*** Opening Records for the exercise ***

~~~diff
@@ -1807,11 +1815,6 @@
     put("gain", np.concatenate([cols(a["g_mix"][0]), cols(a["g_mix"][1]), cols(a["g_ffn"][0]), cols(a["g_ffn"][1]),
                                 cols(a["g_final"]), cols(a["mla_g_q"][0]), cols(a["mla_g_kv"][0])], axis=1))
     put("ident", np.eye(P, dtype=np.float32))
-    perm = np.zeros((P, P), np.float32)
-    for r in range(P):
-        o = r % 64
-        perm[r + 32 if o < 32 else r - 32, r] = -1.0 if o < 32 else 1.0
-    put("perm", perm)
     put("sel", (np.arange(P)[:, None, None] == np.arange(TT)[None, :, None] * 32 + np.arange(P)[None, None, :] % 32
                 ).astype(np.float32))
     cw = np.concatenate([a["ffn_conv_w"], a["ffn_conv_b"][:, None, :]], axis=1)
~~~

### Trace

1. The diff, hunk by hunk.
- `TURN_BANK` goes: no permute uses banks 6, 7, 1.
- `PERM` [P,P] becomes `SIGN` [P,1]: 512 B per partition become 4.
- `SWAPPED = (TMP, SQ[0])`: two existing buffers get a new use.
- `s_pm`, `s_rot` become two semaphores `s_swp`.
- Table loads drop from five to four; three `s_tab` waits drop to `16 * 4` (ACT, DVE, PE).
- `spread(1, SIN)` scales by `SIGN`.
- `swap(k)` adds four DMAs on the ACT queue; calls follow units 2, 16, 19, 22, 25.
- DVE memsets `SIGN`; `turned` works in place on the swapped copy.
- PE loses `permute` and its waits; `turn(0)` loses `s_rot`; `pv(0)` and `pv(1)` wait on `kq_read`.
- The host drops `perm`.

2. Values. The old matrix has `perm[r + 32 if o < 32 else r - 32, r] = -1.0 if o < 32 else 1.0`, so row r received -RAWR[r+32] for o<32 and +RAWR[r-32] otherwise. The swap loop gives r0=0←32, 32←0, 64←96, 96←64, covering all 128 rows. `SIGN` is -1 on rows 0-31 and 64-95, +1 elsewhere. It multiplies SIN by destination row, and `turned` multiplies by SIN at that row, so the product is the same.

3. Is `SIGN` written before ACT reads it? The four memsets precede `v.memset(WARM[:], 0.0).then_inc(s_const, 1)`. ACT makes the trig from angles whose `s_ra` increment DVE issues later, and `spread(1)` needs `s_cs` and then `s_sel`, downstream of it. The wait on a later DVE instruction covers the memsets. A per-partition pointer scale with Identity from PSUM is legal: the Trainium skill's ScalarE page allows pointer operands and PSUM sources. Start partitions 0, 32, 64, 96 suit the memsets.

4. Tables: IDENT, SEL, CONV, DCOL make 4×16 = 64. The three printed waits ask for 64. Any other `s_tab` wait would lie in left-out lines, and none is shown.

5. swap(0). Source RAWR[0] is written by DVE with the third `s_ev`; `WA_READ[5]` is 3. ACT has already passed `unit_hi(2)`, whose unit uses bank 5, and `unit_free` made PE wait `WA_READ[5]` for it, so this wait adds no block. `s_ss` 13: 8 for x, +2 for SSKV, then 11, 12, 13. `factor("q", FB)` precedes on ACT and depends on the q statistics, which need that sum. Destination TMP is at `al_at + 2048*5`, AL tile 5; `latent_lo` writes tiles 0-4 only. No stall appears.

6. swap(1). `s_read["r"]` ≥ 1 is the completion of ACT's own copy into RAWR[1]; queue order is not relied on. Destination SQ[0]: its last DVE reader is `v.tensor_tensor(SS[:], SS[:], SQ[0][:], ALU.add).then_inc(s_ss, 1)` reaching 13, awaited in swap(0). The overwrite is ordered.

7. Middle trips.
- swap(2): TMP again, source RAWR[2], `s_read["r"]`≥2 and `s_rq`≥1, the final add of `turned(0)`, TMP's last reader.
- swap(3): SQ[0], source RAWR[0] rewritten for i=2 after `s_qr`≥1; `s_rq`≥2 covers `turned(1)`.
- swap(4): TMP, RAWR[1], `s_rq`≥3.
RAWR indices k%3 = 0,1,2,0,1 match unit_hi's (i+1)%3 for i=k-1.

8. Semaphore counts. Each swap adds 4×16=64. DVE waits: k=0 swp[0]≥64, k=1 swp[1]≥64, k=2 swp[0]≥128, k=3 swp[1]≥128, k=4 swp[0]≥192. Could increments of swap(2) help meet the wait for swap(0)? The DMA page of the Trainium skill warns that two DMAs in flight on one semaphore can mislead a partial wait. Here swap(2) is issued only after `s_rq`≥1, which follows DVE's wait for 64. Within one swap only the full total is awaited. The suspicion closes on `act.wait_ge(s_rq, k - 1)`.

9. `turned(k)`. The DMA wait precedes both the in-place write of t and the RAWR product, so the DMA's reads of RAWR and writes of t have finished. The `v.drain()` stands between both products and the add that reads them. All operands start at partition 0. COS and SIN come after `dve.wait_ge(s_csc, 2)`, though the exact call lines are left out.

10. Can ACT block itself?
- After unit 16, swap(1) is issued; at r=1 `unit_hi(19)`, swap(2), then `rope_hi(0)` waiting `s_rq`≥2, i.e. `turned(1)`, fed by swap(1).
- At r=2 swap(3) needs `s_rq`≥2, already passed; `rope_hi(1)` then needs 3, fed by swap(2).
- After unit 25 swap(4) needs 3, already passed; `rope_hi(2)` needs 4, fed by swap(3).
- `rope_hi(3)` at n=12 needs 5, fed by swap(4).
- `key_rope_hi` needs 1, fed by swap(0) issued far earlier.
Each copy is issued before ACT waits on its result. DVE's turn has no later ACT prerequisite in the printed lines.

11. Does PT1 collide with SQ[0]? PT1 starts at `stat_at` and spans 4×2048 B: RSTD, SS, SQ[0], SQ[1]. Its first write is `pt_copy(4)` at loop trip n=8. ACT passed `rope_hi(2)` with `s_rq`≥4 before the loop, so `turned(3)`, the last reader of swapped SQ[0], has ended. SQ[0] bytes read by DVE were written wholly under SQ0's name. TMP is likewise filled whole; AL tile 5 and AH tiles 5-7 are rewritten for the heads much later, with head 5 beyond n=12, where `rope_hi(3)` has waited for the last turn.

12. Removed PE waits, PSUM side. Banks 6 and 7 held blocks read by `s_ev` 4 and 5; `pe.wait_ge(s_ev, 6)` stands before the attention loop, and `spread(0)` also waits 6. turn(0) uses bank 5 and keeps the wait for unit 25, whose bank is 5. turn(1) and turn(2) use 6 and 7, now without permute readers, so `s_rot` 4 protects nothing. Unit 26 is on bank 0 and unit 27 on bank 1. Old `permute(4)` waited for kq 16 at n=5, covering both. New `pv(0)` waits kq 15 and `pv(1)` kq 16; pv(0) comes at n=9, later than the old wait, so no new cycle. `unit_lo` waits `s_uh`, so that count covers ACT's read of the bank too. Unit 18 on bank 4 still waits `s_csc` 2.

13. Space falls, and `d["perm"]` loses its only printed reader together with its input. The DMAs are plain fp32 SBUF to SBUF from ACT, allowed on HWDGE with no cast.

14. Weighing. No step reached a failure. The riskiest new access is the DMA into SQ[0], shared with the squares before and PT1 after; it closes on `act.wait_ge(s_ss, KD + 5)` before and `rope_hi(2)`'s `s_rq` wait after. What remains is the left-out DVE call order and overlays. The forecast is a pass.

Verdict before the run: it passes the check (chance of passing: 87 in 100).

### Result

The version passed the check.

*** Closing Records for the exercise ***

Line by line, retype all of the entries.

~~~diff
@@ -1807,11 +1815,6 @@
     put("gain", np.concatenate([cols(a["g_mix"][0]), cols(a["g_mix"][1]), cols(a["g_ffn"][0]), cols(a["g_ffn"][1]),
                                 cols(a["g_final"]), cols(a["mla_g_q"][0]), cols(a["mla_g_kv"][0])], axis=1))
     put("ident", np.eye(P, dtype=np.float32))
-    perm = np.zeros((P, P), np.float32)
-    for r in range(P):
-        o = r % 64
-        perm[r + 32 if o < 32 else r - 32, r] = -1.0 if o < 32 else 1.0
-    put("perm", perm)
     put("sel", (np.arange(P)[:, None, None] == np.arange(TT)[None, :, None] * 32 + np.arange(P)[None, None, :] % 32
                 ).astype(np.float32))
     cw = np.concatenate([a["ffn_conv_w"], a["ffn_conv_b"][:, None, :]], axis=1)
~~~

### Trace

1. The diff, hunk by hunk.
- `TURN_BANK` goes: no permute uses banks 6, 7, 1.
- `PERM` [P,P] becomes `SIGN` [P,1]: 512 B per partition become 4.
- `SWAPPED = (TMP, SQ[0])`: two existing buffers get a new use.
- `s_pm`, `s_rot` become two semaphores `s_swp`.
- Table loads drop from five to four; three `s_tab` waits drop to `16 * 4` (ACT, DVE, PE).
- `spread(1, SIN)` scales by `SIGN`.
- `swap(k)` adds four DMAs on the ACT queue; calls follow units 2, 16, 19, 22, 25.
- DVE memsets `SIGN`; `turned` works in place on the swapped copy.
- PE loses `permute` and its waits; `turn(0)` loses `s_rot`; `pv(0)` and `pv(1)` wait on `kq_read`.
- The host drops `perm`.

2. Values. The old matrix has `perm[r + 32 if o < 32 else r - 32, r] = -1.0 if o < 32 else 1.0`, so row r received -RAWR[r+32] for o<32 and +RAWR[r-32] otherwise. The swap loop gives r0=0←32, 32←0, 64←96, 96←64, covering all 128 rows. `SIGN` is -1 on rows 0-31 and 64-95, +1 elsewhere. It multiplies SIN by destination row, and `turned` multiplies by SIN at that row, so the product is the same.

3. Is `SIGN` written before ACT reads it? The four memsets precede `v.memset(WARM[:], 0.0).then_inc(s_const, 1)`. ACT makes the trig from angles whose `s_ra` increment DVE issues later, and `spread(1)` needs `s_cs` and then `s_sel`, downstream of it. The wait on a later DVE instruction covers the memsets. A per-partition pointer scale with Identity from PSUM is legal: the Trainium skill's ScalarE page allows pointer operands and PSUM sources. Start partitions 0, 32, 64, 96 suit the memsets.

4. Tables: IDENT, SEL, CONV, DCOL make 4×16 = 64. The three printed waits ask for 64. Any other `s_tab` wait would lie in left-out lines, and none is shown.

5. swap(0). Source RAWR[0] is written by DVE with the third `s_ev`; `WA_READ[5]` is 3. ACT has already passed `unit_hi(2)`, whose unit uses bank 5, and `unit_free` made PE wait `WA_READ[5]` for it, so this wait adds no block. `s_ss` 13: 8 for x, +2 for SSKV, then 11, 12, 13. `factor("q", FB)` precedes on ACT and depends on the q statistics, which need that sum. Destination TMP is at `al_at + 2048*5`, AL tile 5; `latent_lo` writes tiles 0-4 only. No stall appears.

6. swap(1). `s_read["r"]` ≥ 1 is the completion of ACT's own copy into RAWR[1]; queue order is not relied on. Destination SQ[0]: its last DVE reader is `v.tensor_tensor(SS[:], SS[:], SQ[0][:], ALU.add).then_inc(s_ss, 1)` reaching 13, awaited in swap(0). The overwrite is ordered.

7. Middle trips.
- swap(2): TMP again, source RAWR[2], `s_read["r"]`≥2 and `s_rq`≥1, the final add of `turned(0)`, TMP's last reader.
- swap(3): SQ[0], source RAWR[0] rewritten for i=2 after `s_qr`≥1; `s_rq`≥2 covers `turned(1)`.
- swap(4): TMP, RAWR[1], `s_rq`≥3.
RAWR indices k%3 = 0,1,2,0,1 match unit_hi's (i+1)%3 for i=k-1.

8. Semaphore counts. Each swap adds 4×16=64. DVE waits: k=0 swp[0]≥64, k=1 swp[1]≥64, k=2 swp[0]≥128, k=3 swp[1]≥128, k=4 swp[0]≥192. Could increments of swap(2) help meet the wait for swap(0)? The DMA page of the Trainium skill warns that two DMAs in flight on one semaphore can mislead a partial wait. Here swap(2) is issued only after `s_rq`≥1, which follows DVE's wait for 64. Within one swap only the full total is awaited. The suspicion closes on `act.wait_ge(s_rq, k - 1)`.

9. `turned(k)`. The DMA wait precedes both the in-place write of t and the RAWR product, so the DMA's reads of RAWR and writes of t have finished. The `v.drain()` stands between both products and the add that reads them. All operands start at partition 0. COS and SIN come after `dve.wait_ge(s_csc, 2)`, though the exact call lines are left out.

10. Can ACT block itself?
- After unit 16, swap(1) is issued; at r=1 `unit_hi(19)`, swap(2), then `rope_hi(0)` waiting `s_rq`≥2, i.e. `turned(1)`, fed by swap(1).
- At r=2 swap(3) needs `s_rq`≥2, already passed; `rope_hi(1)` then needs 3, fed by swap(2).
- After unit 25 swap(4) needs 3, already passed; `rope_hi(2)` needs 4, fed by swap(3).
- `rope_hi(3)` at n=12 needs 5, fed by swap(4).
- `key_rope_hi` needs 1, fed by swap(0) issued far earlier.
Each copy is issued before ACT waits on its result. DVE's turn has no later ACT prerequisite in the printed lines.

11. Does PT1 collide with SQ[0]? PT1 starts at `stat_at` and spans 4×2048 B: RSTD, SS, SQ[0], SQ[1]. Its first write is `pt_copy(4)` at loop trip n=8. ACT passed `rope_hi(2)` with `s_rq`≥4 before the loop, so `turned(3)`, the last reader of swapped SQ[0], has ended. SQ[0] bytes read by DVE were written wholly under SQ0's name. TMP is likewise filled whole; AL tile 5 and AH tiles 5-7 are rewritten for the heads much later, with head 5 beyond n=12, where `rope_hi(3)` has waited for the last turn.

12. Removed PE waits, PSUM side. Banks 6 and 7 held blocks read by `s_ev` 4 and 5; `pe.wait_ge(s_ev, 6)` stands before the attention loop, and `spread(0)` also waits 6. turn(0) uses bank 5 and keeps the wait for unit 25, whose bank is 5. turn(1) and turn(2) use 6 and 7, now without permute readers, so `s_rot` 4 protects nothing. Unit 26 is on bank 0 and unit 27 on bank 1. Old `permute(4)` waited for kq 16 at n=5, covering both. New `pv(0)` waits kq 15 and `pv(1)` kq 16; pv(0) comes at n=9, later than the old wait, so no new cycle. `unit_lo` waits `s_uh`, so that count covers ACT's read of the bank too. Unit 18 on bank 4 still waits `s_csc` 2.

13. Space falls, and `d["perm"]` loses its only printed reader together with its input. The DMAs are plain fp32 SBUF to SBUF from ACT, allowed on HWDGE with no cast.

14. Weighing. No step reached a failure. The riskiest new access is the DMA into SQ[0], shared with the squares before and PT1 after; it closes on `act.wait_ge(s_ss, KD + 5)` before and `rope_hi(2)`'s `s_rq` wait after. What remains is the left-out DVE call order and overlays. The forecast is a pass.

Verdict before the run: it passes the check (chance of passing: 87 in 100).

### Result

The version passed the check.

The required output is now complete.